> [Required action] Set down exactly the lines in the records below that run from the line with "- x1: 8 tiles, read" to the line with "The sum is 70", inclusive, and nothing more.

> [Task inputs]

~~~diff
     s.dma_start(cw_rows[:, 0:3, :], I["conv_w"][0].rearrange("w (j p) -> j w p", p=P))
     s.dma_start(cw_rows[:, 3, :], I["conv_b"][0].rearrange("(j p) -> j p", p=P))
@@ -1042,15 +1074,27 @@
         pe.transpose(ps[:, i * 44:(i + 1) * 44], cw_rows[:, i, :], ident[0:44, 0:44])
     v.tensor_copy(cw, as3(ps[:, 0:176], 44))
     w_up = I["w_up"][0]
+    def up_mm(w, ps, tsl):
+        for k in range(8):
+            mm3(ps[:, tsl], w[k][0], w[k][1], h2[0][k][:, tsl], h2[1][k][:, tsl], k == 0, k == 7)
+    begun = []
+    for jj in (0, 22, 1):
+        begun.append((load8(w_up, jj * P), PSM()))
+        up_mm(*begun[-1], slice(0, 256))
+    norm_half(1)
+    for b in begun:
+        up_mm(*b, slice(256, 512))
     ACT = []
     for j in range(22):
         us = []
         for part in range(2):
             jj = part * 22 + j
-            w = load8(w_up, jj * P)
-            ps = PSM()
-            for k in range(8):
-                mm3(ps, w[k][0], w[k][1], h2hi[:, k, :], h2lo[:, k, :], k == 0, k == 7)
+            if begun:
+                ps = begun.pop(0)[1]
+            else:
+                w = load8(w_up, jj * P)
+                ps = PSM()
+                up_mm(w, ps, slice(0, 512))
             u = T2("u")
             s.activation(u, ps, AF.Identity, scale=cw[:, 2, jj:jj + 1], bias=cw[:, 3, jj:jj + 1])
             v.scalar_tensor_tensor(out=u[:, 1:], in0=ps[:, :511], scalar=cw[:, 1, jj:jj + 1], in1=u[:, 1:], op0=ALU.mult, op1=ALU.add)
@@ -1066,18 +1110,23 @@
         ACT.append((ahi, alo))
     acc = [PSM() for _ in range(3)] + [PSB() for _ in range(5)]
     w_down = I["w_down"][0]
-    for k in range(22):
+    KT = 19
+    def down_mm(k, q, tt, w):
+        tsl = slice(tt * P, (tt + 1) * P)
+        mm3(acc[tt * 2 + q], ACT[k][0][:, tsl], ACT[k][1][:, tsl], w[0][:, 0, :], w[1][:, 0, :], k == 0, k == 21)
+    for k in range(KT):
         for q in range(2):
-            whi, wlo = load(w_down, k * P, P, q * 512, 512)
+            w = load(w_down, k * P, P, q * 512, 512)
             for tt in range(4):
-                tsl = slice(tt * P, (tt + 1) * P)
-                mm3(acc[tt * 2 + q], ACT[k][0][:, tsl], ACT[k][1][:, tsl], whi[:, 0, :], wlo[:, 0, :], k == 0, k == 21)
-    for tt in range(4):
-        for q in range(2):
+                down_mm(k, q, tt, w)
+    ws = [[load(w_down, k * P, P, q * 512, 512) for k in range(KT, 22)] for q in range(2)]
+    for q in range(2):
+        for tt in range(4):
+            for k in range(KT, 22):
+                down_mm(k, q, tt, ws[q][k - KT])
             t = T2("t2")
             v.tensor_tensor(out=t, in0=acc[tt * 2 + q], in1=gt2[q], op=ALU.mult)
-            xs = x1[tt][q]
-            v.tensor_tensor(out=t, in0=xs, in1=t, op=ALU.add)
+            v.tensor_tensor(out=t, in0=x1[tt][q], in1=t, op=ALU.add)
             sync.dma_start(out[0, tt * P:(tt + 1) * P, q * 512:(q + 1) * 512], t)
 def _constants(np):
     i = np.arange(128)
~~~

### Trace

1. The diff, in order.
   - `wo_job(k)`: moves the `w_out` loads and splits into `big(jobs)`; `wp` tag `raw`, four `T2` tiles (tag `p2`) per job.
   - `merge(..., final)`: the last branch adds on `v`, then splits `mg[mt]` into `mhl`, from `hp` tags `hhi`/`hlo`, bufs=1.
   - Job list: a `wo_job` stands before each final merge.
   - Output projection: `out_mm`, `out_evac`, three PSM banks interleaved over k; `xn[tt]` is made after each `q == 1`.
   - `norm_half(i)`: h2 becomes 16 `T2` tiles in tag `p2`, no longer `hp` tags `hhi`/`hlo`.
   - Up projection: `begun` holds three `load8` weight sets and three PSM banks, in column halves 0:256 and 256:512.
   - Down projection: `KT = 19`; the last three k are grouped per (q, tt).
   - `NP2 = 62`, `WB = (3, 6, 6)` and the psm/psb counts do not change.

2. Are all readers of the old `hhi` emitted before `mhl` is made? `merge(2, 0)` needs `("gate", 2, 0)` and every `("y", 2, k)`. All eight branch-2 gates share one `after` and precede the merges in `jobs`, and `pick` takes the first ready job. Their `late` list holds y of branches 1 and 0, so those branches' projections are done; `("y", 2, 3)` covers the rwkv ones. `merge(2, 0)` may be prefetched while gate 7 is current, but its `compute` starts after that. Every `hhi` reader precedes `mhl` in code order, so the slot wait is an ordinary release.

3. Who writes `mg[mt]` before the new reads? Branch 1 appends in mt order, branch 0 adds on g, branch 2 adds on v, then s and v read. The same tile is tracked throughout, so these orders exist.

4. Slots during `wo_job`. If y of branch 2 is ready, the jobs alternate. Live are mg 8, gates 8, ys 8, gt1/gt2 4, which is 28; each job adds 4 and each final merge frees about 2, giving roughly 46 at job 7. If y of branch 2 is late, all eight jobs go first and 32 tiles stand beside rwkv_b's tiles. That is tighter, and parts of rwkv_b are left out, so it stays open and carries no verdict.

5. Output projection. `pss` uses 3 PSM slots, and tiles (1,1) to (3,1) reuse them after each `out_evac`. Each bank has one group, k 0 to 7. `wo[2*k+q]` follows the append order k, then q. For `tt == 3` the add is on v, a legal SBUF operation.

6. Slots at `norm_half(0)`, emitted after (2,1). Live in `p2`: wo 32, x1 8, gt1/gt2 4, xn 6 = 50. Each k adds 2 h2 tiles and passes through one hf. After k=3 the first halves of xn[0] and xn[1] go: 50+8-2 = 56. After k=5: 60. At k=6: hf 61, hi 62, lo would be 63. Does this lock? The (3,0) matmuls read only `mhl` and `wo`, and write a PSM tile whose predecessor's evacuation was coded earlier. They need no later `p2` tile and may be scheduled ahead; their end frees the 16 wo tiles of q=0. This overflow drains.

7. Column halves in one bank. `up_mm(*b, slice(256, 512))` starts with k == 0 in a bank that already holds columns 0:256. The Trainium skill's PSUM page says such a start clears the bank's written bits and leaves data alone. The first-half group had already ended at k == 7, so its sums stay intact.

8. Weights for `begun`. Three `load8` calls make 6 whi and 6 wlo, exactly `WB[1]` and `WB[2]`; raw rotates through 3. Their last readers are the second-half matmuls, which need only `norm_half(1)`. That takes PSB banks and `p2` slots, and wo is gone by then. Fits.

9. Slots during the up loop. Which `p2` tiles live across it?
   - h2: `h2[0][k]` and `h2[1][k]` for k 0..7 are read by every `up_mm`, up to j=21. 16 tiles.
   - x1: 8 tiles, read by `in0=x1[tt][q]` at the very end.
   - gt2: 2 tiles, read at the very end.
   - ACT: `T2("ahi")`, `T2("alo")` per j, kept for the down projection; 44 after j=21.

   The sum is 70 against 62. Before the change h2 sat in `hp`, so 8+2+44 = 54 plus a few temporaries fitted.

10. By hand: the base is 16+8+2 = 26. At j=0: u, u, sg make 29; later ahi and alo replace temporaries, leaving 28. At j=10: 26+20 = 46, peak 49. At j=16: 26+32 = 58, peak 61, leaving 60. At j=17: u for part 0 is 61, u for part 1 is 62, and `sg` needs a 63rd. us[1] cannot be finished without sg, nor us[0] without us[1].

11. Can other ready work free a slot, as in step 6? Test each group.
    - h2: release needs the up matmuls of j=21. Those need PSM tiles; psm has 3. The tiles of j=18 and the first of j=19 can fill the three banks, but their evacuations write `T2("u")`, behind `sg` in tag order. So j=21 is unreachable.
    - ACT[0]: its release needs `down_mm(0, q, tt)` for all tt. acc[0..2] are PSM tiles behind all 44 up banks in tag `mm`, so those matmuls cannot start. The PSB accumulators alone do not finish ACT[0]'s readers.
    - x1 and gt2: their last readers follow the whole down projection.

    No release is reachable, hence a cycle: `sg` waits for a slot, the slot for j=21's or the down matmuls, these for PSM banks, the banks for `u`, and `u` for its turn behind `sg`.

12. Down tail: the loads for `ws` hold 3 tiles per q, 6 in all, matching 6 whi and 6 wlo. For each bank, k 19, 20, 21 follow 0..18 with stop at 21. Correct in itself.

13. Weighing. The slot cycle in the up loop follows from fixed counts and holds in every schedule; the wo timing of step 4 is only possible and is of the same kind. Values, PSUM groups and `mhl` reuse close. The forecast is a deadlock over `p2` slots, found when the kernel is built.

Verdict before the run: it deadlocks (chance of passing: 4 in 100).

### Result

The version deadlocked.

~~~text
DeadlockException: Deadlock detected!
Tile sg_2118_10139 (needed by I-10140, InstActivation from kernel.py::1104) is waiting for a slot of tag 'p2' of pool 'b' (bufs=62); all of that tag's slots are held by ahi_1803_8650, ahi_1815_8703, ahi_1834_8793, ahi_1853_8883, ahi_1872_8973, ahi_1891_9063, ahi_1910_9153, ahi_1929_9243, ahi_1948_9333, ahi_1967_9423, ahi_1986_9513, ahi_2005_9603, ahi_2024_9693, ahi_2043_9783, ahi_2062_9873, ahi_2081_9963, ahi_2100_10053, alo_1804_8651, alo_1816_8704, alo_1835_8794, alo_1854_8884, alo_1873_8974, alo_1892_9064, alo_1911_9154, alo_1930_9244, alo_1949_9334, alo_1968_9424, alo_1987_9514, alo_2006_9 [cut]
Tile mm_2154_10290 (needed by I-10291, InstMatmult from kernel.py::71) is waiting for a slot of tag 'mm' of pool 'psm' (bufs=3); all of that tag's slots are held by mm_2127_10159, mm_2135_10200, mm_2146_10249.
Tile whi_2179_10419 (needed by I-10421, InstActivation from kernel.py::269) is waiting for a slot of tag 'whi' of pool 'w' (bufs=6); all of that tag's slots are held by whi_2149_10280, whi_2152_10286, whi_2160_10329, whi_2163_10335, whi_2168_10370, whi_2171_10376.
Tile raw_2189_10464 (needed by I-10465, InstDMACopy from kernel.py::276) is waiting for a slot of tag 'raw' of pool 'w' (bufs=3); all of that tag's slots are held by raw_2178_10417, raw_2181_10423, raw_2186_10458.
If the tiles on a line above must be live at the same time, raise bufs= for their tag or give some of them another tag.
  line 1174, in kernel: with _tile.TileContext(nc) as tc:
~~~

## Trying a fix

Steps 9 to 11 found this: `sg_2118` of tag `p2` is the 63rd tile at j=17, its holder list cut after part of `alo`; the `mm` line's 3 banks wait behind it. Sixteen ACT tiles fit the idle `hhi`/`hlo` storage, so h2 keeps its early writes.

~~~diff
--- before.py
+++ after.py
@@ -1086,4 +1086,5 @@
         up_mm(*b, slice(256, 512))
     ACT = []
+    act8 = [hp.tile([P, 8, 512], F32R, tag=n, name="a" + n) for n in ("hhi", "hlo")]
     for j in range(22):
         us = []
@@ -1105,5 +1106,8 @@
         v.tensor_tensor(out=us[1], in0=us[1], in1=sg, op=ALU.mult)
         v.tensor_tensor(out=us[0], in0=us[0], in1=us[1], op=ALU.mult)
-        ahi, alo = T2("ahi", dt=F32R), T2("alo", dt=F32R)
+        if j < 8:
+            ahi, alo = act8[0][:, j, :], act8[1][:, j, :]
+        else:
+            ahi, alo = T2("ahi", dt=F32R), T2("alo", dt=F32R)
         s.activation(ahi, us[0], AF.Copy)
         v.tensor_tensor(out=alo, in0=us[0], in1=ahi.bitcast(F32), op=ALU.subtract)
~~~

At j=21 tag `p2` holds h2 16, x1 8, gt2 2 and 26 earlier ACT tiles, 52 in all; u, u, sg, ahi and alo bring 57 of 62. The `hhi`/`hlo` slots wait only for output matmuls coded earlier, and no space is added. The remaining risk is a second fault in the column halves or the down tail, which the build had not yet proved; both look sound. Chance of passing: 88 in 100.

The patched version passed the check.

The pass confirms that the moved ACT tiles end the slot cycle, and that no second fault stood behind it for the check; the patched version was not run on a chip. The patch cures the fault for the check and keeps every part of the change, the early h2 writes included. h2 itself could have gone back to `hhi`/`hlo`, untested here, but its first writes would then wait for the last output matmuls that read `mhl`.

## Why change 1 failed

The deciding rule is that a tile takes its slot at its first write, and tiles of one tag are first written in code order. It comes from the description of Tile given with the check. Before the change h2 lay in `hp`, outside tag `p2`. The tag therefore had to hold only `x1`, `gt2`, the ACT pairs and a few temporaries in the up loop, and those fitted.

> [Solution]
   - x1: 8 tiles, read by `in0=x1[tt][q]` at the very end.
   - gt2: 2 tiles, read at the very end.
   - ACT: `T2("ahi")`, `T2("alo")` per j, kept for the down projection; 44 after j=21.

   The sum is 70 against 62. Before the change h2 sat in `hp`, so 8+2+44 = 54 plus a few temporaries fitted.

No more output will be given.